- [Exercise]: In the records below, find each line with "makes" and copy it.

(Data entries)
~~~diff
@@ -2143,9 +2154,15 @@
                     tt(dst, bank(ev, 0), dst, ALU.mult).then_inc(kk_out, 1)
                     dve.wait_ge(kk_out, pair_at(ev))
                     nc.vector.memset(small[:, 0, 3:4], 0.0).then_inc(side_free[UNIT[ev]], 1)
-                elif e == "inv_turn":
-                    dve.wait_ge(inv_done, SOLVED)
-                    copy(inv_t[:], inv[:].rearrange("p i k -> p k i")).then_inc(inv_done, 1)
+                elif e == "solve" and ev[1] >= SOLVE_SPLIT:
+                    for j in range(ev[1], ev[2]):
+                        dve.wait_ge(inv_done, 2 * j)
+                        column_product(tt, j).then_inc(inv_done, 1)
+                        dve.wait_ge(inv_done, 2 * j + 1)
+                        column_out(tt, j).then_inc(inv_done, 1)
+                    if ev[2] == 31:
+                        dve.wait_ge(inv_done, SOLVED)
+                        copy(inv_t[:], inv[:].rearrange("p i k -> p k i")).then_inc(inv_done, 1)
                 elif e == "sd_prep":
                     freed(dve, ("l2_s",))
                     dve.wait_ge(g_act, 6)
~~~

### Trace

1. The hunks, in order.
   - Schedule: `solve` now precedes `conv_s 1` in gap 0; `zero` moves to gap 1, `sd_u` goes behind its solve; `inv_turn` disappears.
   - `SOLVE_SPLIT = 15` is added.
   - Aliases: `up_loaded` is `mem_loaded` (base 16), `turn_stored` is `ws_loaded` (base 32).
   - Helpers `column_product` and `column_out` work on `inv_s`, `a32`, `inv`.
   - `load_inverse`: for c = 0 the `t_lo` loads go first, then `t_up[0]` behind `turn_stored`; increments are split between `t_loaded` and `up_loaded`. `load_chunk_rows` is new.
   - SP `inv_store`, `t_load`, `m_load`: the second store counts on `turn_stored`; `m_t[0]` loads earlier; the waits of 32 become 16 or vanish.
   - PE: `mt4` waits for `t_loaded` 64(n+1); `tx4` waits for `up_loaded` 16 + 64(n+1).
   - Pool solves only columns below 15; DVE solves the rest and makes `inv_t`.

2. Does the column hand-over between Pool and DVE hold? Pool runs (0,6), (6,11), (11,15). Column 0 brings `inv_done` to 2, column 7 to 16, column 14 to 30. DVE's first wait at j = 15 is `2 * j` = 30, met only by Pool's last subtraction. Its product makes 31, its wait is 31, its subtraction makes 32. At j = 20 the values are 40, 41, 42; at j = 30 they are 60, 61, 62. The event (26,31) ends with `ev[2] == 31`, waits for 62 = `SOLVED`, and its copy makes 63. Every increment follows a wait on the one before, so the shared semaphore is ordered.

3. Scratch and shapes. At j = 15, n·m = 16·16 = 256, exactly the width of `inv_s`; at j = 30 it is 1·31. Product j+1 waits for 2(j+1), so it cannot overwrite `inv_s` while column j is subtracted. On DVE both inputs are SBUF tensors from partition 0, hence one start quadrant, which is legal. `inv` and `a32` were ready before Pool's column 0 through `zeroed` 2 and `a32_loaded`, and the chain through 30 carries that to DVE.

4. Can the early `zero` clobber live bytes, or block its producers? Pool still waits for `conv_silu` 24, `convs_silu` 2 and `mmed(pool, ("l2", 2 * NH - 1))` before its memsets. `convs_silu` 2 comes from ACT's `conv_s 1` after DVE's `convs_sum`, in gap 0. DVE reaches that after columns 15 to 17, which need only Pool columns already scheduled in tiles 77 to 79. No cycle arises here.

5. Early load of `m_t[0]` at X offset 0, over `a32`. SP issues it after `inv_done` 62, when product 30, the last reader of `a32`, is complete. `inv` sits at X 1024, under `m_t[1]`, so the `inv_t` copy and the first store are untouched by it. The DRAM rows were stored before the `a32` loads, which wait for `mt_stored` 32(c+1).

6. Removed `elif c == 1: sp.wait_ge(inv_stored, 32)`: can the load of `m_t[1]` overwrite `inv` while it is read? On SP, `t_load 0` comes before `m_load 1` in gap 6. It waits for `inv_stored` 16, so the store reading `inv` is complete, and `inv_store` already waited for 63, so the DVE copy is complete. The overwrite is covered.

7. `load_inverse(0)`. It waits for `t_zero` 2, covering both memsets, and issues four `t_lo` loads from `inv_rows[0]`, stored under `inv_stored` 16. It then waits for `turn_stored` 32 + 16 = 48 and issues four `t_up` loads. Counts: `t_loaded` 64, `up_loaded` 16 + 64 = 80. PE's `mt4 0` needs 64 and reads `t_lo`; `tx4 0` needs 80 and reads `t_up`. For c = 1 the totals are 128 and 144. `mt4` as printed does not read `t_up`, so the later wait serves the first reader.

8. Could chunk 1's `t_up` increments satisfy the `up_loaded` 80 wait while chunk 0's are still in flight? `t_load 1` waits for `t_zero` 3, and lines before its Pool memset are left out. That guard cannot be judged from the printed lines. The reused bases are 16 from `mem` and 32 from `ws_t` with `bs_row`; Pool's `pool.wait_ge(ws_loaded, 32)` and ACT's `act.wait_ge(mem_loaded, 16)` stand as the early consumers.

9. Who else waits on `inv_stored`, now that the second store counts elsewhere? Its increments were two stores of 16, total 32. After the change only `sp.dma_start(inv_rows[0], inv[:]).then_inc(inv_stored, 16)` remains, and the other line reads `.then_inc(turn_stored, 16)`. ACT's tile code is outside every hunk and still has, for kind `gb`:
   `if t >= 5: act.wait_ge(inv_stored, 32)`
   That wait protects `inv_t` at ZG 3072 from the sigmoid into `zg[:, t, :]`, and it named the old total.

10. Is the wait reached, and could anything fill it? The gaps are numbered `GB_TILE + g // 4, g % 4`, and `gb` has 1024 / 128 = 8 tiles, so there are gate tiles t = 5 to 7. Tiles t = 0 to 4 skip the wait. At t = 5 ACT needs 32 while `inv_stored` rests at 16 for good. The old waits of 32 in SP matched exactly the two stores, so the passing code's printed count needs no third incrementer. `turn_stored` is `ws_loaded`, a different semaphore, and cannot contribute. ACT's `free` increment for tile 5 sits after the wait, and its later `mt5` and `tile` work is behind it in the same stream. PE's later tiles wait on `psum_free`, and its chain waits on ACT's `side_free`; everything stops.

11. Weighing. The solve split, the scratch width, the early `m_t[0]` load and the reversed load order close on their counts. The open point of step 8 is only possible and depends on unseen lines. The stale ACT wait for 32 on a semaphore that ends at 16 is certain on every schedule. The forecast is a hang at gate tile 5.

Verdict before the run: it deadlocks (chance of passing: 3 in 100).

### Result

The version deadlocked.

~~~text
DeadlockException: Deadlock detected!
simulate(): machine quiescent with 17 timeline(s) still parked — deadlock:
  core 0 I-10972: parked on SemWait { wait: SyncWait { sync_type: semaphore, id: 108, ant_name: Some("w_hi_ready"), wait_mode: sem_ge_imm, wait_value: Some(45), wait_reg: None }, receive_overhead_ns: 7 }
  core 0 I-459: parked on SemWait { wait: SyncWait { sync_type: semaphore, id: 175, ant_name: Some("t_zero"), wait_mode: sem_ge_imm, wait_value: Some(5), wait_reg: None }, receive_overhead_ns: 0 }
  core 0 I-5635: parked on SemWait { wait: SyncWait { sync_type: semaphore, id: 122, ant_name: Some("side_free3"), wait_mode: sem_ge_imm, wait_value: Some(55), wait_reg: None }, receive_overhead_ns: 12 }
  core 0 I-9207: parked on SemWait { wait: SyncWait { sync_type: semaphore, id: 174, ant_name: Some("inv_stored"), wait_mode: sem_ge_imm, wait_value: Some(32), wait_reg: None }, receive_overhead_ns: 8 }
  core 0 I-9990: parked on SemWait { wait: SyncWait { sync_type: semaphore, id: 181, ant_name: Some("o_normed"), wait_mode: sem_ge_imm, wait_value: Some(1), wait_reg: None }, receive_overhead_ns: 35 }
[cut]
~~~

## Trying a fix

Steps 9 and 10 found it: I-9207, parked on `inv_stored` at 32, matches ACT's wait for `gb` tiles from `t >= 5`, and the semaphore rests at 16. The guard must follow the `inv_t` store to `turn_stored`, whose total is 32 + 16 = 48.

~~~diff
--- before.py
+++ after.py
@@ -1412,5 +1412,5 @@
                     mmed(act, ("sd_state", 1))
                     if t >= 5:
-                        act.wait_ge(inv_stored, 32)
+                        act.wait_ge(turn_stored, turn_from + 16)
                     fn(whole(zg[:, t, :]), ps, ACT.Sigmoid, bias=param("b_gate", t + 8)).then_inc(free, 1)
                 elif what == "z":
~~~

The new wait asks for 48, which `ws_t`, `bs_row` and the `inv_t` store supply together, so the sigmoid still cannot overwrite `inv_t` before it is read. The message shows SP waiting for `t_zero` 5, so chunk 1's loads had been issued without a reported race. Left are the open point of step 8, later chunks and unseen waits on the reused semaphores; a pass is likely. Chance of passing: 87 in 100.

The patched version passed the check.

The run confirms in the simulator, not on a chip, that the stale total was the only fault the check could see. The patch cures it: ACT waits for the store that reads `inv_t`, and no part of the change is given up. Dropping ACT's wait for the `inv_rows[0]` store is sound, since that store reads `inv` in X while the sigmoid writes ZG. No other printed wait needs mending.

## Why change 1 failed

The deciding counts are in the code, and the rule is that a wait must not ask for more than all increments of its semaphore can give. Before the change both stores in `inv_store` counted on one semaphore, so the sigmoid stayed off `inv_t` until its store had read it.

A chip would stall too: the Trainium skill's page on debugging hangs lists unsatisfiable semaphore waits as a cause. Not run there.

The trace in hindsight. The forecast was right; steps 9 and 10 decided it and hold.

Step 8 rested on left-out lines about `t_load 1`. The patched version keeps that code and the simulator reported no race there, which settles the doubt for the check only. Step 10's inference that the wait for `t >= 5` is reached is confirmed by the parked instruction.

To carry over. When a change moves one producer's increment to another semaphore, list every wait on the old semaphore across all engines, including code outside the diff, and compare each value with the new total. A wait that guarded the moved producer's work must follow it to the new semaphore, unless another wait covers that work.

- [Solved exercise]:
   - Pool solves only columns below 15; DVE solves the rest and makes `inv_t`.
2. Does the column hand-over between Pool and DVE hold? Pool runs (0,6), (6,11), (11,15). Column 0 brings `inv_done` to 2, column 7 to 16, column 14 to 30. DVE's first wait at j = 15 is `2 * j` = 30, met only by Pool's last subtraction. Its product makes 31, its wait is 31, its subtraction makes 32. At j = 20 the values are 40, 41, 42; at j = 30 they are 60, 61, 62. The event (26,31) ends with `ev[2] == 31`, waits for 62 = `SOLVED`, and its copy makes 63. Every increment follows a wait on the one before, so the shared semaphore is ordered.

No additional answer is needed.